WHAT TO PRODUCE ::
Where the material below has a line containing "- ACT: three", start repeating exactly, and keep going through the line containing "are left out.", with no other lines.
= = =
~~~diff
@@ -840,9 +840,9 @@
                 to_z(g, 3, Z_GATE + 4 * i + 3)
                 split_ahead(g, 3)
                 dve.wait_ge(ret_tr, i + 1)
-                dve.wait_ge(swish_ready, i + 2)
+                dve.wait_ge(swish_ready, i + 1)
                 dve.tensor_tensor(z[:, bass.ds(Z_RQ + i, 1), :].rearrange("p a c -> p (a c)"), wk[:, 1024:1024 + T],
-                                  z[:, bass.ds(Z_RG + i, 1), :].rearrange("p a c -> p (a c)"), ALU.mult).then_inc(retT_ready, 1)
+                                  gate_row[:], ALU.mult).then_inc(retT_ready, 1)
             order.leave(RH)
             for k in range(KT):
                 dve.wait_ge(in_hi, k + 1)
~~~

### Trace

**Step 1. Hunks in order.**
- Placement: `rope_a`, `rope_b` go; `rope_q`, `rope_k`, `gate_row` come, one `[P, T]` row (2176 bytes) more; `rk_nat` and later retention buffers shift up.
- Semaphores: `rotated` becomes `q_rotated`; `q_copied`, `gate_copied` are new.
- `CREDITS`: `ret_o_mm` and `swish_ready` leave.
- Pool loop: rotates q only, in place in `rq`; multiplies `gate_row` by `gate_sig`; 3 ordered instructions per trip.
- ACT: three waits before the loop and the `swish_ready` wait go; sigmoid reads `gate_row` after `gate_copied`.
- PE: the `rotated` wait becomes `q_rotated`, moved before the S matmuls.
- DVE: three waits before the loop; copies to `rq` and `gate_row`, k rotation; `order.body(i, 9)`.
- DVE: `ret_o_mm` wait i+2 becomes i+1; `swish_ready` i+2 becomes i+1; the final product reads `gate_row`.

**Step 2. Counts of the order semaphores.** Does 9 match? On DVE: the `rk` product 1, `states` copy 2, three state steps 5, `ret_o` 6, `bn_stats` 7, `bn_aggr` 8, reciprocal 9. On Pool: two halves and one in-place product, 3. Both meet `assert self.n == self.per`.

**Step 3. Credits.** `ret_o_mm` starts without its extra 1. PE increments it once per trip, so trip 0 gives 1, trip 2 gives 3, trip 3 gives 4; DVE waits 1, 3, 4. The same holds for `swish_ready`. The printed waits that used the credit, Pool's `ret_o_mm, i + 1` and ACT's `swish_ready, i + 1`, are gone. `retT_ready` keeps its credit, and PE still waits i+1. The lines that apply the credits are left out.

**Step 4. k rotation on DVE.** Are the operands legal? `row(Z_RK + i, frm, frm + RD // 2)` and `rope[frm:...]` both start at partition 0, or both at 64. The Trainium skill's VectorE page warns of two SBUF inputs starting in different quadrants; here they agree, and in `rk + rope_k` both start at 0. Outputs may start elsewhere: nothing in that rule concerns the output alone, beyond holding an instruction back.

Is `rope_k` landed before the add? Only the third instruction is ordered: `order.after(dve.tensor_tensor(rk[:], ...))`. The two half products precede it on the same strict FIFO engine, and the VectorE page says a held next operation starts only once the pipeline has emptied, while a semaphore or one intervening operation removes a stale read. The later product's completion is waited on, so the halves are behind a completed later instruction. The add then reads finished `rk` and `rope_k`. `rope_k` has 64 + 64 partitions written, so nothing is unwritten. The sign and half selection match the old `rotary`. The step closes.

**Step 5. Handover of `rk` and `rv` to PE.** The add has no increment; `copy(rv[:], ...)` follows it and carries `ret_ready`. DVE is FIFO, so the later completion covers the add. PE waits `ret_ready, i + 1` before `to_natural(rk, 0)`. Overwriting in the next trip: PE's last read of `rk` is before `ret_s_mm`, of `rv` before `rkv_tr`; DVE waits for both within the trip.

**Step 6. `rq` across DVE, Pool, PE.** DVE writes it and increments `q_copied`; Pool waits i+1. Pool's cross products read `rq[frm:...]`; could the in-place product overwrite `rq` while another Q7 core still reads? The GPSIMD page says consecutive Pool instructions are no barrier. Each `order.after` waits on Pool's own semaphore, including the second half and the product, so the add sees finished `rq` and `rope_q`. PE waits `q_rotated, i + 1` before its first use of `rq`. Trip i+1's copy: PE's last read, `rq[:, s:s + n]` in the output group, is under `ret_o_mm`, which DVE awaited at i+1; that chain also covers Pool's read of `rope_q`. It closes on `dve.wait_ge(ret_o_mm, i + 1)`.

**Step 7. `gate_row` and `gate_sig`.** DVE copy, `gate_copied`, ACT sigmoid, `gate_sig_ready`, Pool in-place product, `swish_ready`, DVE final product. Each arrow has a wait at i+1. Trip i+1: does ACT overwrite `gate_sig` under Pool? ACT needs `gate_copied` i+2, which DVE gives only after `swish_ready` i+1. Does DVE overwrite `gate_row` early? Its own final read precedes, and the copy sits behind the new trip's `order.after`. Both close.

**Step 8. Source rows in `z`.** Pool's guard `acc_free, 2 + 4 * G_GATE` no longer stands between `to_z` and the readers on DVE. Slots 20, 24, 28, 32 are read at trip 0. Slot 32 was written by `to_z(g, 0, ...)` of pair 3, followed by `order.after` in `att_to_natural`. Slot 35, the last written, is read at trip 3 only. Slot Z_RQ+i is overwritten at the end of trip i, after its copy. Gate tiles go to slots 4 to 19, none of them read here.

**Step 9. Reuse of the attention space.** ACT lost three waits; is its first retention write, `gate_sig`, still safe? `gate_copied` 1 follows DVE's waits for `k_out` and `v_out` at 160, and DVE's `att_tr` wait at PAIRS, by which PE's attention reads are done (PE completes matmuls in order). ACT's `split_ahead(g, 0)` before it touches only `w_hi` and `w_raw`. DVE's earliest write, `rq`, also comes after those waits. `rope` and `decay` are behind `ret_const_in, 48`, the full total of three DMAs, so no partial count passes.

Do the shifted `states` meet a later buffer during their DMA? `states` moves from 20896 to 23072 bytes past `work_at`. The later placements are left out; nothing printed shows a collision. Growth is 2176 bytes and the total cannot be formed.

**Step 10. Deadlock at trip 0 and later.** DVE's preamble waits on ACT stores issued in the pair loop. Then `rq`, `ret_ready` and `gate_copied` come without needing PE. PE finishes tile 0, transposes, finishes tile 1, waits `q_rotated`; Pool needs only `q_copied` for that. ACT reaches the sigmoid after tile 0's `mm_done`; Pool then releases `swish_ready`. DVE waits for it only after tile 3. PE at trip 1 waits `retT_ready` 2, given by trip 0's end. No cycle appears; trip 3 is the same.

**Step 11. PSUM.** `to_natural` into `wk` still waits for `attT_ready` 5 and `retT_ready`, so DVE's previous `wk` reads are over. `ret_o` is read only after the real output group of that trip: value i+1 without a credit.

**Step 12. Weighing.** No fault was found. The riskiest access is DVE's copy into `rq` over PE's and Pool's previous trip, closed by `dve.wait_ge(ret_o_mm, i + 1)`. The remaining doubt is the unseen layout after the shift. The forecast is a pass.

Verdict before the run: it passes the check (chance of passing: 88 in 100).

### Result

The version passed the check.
= = =
TASK OUTPUT ::
- ACT: three waits before the loop and the `swish_ready` wait go; sigmoid reads `gate_row` after `gate_copied`.
- PE: the `rotated` wait becomes `q_rotated`, moved before the S matmuls.
- DVE: three waits before the loop; copies to `rq` and `gate_row`, k rotation; `order.body(i, 9)`.
- DVE: `ret_o_mm` wait i+2 becomes i+1; `swish_ready` i+2 becomes i+1; the final product reads `gate_row`.

**Step 2. Counts of the order semaphores.** Does 9 match? On DVE: the `rk` product 1, `states` copy 2, three state steps 5, `ret_o` 6, `bn_stats` 7, `bn_aggr` 8, reciprocal 9. On Pool: two halves and one in-place product, 3. Both meet `assert self.n == self.per`.

**Step 3. Credits.** `ret_o_mm` starts without its extra 1. PE increments it once per trip, so trip 0 gives 1, trip 2 gives 3, trip 3 gives 4; DVE waits 1, 3, 4. The same holds for `swish_ready`. The printed waits that used the credit, Pool's `ret_o_mm, i + 1` and ACT's `swish_ready, i + 1`, are gone. `retT_ready` keeps its credit, and PE still waits i+1. The lines that apply the credits are left out.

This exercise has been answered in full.